> [Goal of the exercise]: Pull every line holding the word "spreads" out of the data and copy it.

Stored entries

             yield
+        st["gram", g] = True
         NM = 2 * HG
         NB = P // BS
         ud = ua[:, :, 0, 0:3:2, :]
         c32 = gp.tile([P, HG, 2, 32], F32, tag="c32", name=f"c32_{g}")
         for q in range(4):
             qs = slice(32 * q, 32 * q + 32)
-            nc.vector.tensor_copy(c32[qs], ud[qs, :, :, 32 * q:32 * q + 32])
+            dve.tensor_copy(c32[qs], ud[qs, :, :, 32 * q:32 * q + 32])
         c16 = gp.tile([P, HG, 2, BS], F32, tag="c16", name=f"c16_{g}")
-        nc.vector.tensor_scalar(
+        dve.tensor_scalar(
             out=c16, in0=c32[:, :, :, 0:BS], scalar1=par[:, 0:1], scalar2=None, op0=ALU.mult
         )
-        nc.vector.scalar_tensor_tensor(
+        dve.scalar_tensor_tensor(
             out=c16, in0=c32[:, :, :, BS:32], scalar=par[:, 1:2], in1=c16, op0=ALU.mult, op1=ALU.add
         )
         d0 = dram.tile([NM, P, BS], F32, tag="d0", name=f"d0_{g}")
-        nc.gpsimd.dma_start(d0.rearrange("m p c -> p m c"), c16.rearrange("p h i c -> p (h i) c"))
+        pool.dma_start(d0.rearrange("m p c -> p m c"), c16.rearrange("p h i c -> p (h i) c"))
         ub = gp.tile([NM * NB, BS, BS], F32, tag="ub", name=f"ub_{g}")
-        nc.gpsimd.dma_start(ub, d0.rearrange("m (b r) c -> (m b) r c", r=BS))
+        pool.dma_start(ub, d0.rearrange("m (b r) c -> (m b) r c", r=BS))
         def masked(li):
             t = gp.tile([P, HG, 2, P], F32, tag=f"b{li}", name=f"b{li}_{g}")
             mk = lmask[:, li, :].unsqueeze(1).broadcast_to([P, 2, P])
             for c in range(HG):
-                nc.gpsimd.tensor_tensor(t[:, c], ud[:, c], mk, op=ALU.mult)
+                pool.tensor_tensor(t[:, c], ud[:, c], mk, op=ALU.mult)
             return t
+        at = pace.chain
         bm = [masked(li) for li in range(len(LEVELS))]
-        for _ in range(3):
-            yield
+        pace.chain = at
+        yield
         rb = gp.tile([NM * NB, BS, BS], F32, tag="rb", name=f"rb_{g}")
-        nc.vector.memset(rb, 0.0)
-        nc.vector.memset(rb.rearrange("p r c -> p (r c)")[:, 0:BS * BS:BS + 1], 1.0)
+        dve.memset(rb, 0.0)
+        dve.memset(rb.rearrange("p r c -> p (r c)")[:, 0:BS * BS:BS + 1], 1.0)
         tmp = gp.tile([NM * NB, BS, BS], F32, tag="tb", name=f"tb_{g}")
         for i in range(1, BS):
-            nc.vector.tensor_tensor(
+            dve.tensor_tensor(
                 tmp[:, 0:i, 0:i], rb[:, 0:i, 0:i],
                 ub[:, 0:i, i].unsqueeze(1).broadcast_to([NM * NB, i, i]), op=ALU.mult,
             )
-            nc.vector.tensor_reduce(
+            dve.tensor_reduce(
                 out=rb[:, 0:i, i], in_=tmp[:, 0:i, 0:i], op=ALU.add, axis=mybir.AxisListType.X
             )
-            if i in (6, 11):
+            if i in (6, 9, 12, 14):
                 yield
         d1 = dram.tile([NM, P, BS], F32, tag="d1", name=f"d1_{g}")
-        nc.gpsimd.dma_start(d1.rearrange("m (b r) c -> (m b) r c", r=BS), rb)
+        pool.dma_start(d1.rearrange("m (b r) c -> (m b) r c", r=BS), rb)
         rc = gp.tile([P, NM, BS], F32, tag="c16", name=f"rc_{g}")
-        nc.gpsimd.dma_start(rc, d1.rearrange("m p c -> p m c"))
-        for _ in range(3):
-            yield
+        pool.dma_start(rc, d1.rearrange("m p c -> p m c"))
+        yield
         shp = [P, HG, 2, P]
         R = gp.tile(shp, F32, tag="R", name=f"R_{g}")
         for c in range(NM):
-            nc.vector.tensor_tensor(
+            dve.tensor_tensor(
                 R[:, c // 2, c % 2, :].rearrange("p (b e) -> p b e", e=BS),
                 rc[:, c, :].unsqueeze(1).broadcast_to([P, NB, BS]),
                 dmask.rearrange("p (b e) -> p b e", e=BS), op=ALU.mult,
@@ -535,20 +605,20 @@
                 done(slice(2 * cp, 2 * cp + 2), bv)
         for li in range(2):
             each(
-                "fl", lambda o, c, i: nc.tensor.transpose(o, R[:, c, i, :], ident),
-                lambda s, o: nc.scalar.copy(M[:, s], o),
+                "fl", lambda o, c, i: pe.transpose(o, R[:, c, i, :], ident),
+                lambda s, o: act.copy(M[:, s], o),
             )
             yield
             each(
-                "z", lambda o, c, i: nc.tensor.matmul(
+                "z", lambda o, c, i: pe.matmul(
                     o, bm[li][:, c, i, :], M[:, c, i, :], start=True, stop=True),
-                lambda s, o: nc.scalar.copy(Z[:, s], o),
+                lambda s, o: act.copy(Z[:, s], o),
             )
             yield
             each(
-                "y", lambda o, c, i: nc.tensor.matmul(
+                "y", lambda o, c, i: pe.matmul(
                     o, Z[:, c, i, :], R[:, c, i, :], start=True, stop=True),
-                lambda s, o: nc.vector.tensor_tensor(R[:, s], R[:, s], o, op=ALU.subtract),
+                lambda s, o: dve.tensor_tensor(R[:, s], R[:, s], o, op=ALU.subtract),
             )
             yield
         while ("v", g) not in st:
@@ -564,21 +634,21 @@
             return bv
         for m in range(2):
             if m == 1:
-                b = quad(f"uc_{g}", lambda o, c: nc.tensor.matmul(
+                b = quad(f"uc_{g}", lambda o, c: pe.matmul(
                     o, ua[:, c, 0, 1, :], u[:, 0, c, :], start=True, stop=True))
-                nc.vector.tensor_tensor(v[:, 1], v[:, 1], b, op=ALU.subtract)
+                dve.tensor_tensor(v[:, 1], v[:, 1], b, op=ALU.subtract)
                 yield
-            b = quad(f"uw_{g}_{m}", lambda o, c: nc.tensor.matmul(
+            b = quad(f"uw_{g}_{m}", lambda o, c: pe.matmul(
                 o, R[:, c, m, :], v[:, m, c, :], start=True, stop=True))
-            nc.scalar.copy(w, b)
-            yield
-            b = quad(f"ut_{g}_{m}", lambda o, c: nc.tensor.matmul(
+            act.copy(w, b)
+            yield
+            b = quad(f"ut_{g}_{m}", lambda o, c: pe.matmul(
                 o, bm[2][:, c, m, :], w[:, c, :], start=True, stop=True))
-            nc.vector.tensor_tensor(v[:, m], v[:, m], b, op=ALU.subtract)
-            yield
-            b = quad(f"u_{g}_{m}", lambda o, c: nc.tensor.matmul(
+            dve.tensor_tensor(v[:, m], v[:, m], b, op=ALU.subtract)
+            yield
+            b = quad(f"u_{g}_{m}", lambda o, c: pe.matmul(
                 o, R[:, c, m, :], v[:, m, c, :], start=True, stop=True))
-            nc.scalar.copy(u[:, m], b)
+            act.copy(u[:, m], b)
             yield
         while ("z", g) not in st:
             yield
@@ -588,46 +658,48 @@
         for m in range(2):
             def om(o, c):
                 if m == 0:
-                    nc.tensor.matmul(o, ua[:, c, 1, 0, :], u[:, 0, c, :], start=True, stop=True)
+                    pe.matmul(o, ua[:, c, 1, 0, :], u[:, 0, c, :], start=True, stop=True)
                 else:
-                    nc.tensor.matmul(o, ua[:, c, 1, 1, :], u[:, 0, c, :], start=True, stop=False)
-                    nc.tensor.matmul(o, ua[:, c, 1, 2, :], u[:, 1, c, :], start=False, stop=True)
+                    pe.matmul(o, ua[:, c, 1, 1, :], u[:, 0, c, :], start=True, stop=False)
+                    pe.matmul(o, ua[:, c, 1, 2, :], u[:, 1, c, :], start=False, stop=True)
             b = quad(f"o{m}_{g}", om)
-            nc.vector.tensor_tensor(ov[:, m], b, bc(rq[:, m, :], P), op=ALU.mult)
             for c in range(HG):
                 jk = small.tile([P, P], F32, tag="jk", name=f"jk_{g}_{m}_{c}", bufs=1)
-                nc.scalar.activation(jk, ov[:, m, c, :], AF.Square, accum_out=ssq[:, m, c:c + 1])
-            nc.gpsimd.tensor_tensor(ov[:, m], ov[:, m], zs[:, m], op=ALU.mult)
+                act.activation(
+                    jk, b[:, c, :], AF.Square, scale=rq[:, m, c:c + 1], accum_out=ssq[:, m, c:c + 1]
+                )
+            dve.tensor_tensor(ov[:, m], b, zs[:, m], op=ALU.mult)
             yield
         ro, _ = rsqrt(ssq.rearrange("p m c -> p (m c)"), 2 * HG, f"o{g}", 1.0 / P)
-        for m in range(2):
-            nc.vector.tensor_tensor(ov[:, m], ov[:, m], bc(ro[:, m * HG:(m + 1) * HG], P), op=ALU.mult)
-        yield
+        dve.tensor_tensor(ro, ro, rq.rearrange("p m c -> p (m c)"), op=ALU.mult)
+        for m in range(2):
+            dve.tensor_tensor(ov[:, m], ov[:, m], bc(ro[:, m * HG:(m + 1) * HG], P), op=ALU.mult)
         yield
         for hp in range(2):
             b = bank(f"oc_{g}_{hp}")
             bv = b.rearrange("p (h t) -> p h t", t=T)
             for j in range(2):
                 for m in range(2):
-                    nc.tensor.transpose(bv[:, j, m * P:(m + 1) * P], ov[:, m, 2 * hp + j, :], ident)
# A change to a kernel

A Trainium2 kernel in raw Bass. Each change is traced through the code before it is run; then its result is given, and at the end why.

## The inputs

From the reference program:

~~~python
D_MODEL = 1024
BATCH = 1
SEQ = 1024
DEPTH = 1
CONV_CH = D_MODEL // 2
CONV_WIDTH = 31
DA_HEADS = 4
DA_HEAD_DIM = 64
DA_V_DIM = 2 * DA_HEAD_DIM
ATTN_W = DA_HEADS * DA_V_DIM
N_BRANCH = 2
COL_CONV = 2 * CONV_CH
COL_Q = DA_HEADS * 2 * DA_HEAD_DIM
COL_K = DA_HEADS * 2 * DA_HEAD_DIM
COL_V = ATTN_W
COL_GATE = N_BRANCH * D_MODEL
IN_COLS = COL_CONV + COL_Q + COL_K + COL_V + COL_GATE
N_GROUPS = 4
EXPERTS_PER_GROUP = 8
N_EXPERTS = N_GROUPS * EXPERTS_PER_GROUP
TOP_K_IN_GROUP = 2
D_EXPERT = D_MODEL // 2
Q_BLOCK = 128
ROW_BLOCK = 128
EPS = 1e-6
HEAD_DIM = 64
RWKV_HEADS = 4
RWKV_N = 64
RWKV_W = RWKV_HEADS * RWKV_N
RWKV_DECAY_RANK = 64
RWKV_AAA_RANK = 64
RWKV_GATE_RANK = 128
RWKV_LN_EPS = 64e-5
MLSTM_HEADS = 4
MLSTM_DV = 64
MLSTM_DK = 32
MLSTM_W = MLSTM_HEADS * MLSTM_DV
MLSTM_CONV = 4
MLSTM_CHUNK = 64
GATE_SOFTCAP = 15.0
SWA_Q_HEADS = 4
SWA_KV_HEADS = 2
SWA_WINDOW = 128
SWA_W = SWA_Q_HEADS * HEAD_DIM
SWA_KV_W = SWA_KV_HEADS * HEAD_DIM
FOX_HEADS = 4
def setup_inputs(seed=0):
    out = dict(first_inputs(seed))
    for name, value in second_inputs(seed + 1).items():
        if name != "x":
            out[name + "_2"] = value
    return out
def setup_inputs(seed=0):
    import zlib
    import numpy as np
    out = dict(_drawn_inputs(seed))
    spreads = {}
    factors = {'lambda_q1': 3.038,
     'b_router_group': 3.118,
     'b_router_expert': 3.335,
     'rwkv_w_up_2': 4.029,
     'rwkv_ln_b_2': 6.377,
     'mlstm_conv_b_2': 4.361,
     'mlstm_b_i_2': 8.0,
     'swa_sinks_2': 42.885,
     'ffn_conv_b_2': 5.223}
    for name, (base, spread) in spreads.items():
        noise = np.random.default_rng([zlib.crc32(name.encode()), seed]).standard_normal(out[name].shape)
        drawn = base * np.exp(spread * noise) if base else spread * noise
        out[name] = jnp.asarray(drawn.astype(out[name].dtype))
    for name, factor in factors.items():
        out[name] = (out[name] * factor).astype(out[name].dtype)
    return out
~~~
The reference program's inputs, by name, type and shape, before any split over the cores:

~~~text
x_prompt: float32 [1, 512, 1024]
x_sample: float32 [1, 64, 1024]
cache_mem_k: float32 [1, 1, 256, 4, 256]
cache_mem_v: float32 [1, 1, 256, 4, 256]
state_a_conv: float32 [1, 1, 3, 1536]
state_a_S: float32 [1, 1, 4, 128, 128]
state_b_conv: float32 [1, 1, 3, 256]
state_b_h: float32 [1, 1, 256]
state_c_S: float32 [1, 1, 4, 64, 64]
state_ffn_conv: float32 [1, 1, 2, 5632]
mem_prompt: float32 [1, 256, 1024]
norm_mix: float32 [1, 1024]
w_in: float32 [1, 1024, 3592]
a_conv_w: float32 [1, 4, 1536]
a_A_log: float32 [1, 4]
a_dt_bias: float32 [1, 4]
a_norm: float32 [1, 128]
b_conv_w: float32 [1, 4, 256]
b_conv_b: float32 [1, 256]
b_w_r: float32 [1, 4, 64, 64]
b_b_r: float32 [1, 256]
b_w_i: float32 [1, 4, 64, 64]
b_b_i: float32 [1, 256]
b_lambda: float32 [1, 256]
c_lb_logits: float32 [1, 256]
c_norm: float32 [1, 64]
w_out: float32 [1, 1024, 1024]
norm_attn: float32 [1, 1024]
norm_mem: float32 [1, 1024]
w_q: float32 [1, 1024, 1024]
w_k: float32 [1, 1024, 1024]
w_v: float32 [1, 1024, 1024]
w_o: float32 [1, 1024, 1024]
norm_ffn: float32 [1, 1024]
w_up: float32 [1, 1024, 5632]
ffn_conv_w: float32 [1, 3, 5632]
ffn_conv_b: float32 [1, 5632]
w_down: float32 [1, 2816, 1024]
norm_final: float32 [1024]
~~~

> [Solution for this task]:
    spreads = {}
    for name, (base, spread) in spreads.items():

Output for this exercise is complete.